▶ **EXTRACTED ENTRIES**:
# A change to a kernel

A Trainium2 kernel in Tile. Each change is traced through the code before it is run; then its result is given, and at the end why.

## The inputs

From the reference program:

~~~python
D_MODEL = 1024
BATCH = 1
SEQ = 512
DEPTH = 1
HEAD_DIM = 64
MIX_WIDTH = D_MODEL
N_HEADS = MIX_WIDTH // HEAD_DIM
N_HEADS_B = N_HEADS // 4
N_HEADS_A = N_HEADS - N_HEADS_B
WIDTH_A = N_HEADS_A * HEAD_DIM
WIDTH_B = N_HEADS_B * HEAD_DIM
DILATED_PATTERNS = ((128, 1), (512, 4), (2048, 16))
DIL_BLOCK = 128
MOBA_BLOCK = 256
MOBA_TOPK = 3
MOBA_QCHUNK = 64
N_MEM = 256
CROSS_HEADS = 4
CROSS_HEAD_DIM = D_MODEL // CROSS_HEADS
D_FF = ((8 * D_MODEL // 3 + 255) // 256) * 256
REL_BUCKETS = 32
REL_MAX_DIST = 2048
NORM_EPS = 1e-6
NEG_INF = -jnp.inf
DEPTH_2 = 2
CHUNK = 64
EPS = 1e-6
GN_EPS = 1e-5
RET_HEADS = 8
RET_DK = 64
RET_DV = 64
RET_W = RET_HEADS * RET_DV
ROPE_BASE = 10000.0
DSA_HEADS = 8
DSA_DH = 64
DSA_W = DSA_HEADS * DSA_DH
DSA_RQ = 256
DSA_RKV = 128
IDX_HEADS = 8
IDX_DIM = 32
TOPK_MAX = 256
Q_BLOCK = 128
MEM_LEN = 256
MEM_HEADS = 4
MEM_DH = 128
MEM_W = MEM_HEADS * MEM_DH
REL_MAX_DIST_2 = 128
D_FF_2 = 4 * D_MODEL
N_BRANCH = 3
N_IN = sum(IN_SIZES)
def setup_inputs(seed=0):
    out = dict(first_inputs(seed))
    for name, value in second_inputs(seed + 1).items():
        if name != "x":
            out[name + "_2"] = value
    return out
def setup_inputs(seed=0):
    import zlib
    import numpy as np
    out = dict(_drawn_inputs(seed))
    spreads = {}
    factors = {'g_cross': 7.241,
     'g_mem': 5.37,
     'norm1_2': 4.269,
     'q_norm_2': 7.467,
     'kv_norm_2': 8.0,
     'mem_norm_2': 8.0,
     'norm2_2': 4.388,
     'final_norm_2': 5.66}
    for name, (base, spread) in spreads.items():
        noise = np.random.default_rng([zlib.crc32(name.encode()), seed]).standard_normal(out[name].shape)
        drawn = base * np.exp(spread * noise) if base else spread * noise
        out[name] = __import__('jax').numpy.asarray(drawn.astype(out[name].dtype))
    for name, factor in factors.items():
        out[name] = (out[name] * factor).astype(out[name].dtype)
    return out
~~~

▶ **TASK TO COMPLETE**: Restate, word for word and with nothing added, the lines from the beginning of the records above through the line that contains "MOBA_BLOCK = 256".

▶ **REPLY TO THE EXERCISE**:
# A change to a kernel

A Trainium2 kernel in Tile. Each change is traced through the code before it is run; then its result is given, and at the end why.

## The inputs

From the reference program:

~~~python
D_MODEL = 1024
BATCH = 1
SEQ = 512
DEPTH = 1
HEAD_DIM = 64
MIX_WIDTH = D_MODEL
N_HEADS = MIX_WIDTH // HEAD_DIM
N_HEADS_B = N_HEADS // 4
N_HEADS_A = N_HEADS - N_HEADS_B
WIDTH_A = N_HEADS_A * HEAD_DIM
WIDTH_B = N_HEADS_B * HEAD_DIM
DILATED_PATTERNS = ((128, 1), (512, 4), (2048, 16))
DIL_BLOCK = 128
MOBA_BLOCK = 256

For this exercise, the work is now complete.